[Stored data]
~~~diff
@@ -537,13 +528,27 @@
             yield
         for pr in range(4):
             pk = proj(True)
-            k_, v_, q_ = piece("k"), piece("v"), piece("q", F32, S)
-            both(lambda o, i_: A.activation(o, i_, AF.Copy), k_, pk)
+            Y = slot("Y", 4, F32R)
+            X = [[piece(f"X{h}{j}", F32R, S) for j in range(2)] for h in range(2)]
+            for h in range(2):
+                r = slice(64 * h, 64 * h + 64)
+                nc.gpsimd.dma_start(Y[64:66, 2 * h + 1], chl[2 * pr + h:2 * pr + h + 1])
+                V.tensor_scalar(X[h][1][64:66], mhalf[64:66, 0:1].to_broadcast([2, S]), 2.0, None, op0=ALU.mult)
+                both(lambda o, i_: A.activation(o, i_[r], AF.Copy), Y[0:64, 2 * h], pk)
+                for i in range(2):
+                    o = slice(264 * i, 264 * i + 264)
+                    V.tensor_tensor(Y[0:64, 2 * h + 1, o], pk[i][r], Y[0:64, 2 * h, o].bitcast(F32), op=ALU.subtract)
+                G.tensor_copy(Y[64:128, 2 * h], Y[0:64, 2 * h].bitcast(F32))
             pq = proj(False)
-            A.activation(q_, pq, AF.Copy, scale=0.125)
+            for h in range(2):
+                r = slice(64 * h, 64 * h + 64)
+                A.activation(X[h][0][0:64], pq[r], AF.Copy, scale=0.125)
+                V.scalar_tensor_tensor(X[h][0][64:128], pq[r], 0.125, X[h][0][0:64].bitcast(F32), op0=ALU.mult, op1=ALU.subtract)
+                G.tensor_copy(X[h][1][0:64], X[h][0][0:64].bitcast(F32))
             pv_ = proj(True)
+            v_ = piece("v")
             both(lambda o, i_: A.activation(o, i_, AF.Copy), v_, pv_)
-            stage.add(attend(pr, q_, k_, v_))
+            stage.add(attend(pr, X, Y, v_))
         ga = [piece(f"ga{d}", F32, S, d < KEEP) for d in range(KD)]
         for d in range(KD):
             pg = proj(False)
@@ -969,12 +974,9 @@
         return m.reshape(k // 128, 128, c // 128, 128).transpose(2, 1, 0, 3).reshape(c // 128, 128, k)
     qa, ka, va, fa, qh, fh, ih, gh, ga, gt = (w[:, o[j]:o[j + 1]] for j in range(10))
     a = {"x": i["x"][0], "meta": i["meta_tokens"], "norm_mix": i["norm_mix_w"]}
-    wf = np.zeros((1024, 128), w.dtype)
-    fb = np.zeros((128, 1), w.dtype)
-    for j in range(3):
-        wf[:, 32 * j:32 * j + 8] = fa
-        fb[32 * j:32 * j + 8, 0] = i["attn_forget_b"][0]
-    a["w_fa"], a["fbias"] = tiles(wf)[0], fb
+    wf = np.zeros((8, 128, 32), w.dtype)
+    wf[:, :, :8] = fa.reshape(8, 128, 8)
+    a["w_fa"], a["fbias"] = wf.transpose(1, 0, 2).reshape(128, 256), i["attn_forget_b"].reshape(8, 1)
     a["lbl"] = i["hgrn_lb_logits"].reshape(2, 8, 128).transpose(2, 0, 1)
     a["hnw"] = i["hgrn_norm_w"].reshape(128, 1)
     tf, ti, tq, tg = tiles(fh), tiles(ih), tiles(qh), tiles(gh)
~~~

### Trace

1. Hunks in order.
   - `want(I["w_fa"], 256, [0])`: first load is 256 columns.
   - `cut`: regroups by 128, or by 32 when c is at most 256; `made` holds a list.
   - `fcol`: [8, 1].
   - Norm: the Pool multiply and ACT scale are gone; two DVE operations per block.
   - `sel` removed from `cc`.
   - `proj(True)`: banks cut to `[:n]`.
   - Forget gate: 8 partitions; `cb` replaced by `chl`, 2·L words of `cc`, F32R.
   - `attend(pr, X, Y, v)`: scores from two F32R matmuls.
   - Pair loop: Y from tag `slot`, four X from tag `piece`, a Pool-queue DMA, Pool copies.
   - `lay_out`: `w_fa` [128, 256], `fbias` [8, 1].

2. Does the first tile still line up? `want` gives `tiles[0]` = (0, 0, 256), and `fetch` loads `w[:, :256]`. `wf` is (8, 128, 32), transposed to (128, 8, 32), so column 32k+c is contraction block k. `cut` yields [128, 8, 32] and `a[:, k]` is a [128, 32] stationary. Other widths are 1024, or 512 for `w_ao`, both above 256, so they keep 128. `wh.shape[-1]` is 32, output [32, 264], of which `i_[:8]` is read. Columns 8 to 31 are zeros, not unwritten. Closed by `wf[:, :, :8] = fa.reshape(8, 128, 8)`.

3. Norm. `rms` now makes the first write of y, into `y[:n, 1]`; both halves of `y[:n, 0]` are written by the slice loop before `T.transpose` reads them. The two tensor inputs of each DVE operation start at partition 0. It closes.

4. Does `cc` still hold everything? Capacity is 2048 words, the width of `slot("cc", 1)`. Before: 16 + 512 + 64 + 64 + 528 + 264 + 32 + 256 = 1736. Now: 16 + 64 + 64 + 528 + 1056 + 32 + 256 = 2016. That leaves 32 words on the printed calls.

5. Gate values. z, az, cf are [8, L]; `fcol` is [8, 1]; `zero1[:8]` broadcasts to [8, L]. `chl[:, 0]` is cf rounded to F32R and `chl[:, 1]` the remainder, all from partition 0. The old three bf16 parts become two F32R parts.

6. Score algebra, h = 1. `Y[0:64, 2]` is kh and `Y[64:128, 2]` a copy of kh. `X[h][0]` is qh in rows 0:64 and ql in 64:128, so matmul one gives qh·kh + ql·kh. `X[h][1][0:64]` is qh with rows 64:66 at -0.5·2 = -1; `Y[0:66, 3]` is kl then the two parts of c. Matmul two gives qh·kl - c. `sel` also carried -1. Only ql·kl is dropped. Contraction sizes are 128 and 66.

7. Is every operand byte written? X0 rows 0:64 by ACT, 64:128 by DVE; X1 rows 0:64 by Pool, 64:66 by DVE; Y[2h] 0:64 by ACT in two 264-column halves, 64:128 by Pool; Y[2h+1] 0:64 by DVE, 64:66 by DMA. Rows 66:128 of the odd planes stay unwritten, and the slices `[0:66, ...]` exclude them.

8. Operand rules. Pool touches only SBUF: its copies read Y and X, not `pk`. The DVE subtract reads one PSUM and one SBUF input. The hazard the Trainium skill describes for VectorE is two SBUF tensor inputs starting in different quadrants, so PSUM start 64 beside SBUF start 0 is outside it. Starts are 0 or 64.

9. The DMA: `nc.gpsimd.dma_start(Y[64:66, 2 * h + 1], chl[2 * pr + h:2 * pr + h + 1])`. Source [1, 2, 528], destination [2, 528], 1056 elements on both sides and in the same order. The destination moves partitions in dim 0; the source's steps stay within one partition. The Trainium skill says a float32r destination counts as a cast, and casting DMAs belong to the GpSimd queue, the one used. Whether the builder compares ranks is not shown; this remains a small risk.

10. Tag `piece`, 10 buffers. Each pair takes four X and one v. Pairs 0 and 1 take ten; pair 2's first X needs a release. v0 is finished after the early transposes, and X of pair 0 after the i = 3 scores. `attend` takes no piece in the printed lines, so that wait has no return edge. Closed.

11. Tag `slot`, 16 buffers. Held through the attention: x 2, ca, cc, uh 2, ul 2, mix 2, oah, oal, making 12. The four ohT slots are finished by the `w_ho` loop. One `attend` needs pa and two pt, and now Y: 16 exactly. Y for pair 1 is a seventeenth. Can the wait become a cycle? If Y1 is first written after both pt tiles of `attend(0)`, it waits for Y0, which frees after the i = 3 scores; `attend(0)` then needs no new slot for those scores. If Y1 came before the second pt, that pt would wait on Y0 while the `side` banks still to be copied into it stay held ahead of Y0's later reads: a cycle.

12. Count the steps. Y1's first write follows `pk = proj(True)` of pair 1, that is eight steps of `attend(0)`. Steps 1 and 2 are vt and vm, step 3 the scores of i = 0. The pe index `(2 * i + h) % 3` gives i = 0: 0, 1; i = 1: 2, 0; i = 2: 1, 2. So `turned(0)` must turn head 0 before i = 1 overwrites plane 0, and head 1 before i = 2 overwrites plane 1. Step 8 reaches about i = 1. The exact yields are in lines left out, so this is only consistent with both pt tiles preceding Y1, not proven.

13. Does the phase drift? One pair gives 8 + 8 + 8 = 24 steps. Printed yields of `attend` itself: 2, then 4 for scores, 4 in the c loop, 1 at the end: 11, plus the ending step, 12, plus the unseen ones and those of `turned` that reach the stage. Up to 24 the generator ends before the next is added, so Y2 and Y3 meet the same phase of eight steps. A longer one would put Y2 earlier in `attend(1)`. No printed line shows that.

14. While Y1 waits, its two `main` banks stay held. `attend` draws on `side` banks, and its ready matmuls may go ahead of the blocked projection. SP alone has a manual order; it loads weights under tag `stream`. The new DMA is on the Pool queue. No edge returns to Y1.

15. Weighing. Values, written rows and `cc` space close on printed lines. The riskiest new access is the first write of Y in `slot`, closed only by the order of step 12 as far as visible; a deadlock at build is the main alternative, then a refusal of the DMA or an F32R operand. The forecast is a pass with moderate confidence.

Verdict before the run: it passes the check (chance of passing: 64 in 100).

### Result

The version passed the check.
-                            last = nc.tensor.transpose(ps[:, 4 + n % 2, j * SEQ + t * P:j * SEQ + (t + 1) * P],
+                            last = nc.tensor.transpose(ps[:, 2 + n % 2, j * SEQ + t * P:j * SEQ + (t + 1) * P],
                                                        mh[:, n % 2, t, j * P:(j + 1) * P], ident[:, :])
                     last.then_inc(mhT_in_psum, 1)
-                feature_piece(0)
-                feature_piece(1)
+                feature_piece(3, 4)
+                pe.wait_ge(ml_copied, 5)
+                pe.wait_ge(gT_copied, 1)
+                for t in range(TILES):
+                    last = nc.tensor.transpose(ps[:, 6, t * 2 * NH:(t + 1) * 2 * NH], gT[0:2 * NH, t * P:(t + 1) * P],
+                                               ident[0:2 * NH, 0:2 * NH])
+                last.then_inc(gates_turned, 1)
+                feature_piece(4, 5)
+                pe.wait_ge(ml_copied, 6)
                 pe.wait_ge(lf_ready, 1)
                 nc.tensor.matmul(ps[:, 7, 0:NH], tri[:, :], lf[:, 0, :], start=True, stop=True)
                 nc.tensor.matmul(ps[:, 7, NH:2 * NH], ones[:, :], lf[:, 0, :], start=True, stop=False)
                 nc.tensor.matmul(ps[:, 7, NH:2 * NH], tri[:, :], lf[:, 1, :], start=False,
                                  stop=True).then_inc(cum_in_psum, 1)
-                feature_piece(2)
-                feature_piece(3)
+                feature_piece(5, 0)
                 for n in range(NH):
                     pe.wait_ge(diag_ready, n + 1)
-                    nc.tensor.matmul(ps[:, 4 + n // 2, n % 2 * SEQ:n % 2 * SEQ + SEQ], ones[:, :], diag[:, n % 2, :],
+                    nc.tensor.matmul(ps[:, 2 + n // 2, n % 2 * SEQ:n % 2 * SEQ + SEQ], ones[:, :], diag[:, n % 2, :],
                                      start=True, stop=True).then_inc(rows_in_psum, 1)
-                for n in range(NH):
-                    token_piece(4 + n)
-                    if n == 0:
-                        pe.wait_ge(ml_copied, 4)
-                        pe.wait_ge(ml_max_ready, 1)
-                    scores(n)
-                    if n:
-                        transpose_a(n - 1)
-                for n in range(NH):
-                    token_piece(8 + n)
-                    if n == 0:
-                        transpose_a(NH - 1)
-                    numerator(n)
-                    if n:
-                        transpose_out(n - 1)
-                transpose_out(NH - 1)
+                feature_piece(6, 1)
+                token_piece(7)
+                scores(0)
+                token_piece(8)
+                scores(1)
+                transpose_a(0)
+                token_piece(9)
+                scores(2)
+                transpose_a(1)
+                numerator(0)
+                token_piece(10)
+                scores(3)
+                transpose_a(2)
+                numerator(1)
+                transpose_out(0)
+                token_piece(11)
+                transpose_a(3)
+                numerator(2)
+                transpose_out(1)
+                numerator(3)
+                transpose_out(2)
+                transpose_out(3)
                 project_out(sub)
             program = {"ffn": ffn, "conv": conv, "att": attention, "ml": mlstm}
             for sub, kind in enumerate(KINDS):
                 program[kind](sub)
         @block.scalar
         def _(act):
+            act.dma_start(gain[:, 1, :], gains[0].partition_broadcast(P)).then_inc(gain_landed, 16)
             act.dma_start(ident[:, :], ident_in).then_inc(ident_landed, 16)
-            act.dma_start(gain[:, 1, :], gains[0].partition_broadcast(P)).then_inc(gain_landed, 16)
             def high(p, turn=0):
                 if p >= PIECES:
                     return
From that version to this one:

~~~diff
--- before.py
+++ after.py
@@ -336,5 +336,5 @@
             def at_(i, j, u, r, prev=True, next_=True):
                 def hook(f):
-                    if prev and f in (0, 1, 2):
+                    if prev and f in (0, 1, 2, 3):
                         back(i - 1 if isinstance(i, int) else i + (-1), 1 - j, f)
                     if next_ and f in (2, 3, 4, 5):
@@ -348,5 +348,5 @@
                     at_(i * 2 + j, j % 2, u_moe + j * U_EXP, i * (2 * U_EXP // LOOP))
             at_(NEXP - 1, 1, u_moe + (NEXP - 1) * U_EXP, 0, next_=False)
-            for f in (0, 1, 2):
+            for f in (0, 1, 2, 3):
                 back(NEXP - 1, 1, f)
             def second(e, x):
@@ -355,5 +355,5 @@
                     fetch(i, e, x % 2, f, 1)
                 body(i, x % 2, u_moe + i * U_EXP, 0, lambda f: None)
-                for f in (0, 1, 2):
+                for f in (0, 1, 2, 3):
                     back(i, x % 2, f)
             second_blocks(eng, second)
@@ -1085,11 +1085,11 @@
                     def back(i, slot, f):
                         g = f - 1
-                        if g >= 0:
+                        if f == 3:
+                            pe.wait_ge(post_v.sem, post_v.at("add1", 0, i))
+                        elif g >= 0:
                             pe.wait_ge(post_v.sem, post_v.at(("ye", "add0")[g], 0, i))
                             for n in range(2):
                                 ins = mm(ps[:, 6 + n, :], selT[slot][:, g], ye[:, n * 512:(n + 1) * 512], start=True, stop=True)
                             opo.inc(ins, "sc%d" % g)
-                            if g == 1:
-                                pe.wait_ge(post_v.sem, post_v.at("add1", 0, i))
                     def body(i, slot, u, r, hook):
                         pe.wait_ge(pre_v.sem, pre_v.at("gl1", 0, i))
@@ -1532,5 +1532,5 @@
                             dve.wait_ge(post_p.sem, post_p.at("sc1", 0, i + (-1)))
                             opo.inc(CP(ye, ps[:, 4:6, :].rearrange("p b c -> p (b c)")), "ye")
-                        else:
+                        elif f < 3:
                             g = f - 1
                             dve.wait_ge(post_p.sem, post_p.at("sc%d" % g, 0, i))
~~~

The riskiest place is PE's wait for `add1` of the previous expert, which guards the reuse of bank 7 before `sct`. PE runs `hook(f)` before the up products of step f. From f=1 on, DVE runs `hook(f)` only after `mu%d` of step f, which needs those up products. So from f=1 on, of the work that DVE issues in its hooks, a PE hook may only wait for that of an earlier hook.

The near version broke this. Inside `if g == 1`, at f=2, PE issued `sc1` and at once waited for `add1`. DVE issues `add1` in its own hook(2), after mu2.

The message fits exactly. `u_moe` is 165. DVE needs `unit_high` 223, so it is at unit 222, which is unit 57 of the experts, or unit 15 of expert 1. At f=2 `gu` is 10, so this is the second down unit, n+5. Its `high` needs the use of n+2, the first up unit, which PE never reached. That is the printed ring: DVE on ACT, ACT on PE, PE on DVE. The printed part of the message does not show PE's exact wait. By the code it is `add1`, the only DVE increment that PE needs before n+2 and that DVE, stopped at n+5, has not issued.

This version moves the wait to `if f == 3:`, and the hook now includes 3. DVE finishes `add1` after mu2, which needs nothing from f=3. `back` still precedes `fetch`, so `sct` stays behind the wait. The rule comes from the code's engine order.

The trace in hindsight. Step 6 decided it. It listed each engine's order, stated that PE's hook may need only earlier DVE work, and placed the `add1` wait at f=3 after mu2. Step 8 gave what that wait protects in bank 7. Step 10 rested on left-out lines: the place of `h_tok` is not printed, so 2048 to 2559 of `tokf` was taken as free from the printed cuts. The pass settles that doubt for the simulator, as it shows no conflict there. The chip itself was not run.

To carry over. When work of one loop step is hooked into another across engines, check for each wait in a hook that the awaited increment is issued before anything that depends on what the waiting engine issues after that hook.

# What to work on
Taking the entries above, write out exactly the lines starting with the line containing "8. Operand rules." and going on through the line containing "12. Count the", both included, and nothing else.

# Solution to the exercise
8. Operand rules. Pool touches only SBUF: its copies read Y and X, not `pk`. The DVE subtract reads one PSUM and one SBUF input. The hazard the Trainium skill describes for VectorE is two SBUF tensor inputs starting in different quadrants, so PSUM start 64 beside SBUF start 0 is outside it. Starts are 0 or 64.

9. The DMA: `nc.gpsimd.dma_start(Y[64:66, 2 * h + 1], chl[2 * pr + h:2 * pr + h + 1])`. Source [1, 2, 528], destination [2, 528], 1056 elements on both sides and in the same order. The destination moves partitions in dim 0; the source's steps stay within one partition. The Trainium skill says a float32r destination counts as a cast, and casting DMAs belong to the GpSimd queue, the one used. Whether the builder compares ranks is not shown; this remains a small risk.

10. Tag `piece`, 10 buffers. Each pair takes four X and one v. Pairs 0 and 1 take ten; pair 2's first X needs a release. v0 is finished after the early transposes, and X of pair 0 after the i = 3 scores. `attend` takes no piece in the printed lines, so that wait has no return edge. Closed.

11. Tag `slot`, 16 buffers. Held through the attention: x 2, ca, cc, uh 2, ul 2, mix 2, oah, oal, making 12. The four ohT slots are finished by the `w_ho` loop. One `attend` needs pa and two pt, and now Y: 16 exactly. Y for pair 1 is a seventeenth. Can the wait become a cycle? If Y1 is first written after both pt tiles of `attend(0)`, it waits for Y0, which frees after the i = 3 scores; `attend(0)` then needs no new slot for those scores. If Y1 came before the second pt, that pt would wait on Y0 while the `side` banks still to be copied into it stay held ahead of Y0's later reads: a cycle.

12. Count the steps. Y1's first write follows `pk = proj(True)` of pair 1, that is eight steps of `attend(0)`. Steps 1 and 2 are vt and vm, step 3 the scores of i = 0. The pe index `(2 * i + h) % 3` gives i = 0: 0, 1; i = 1: 2, 0; i = 2: 1, 2. So `turned(0)` must turn head 0 before i = 1 overwrites plane 0, and head 1 before i = 2 overwrites plane 1. Step 8 reaches about i = 1. The exact yields are in lines left out, so this is only consistent with both pt tiles preceding Y1, not proven.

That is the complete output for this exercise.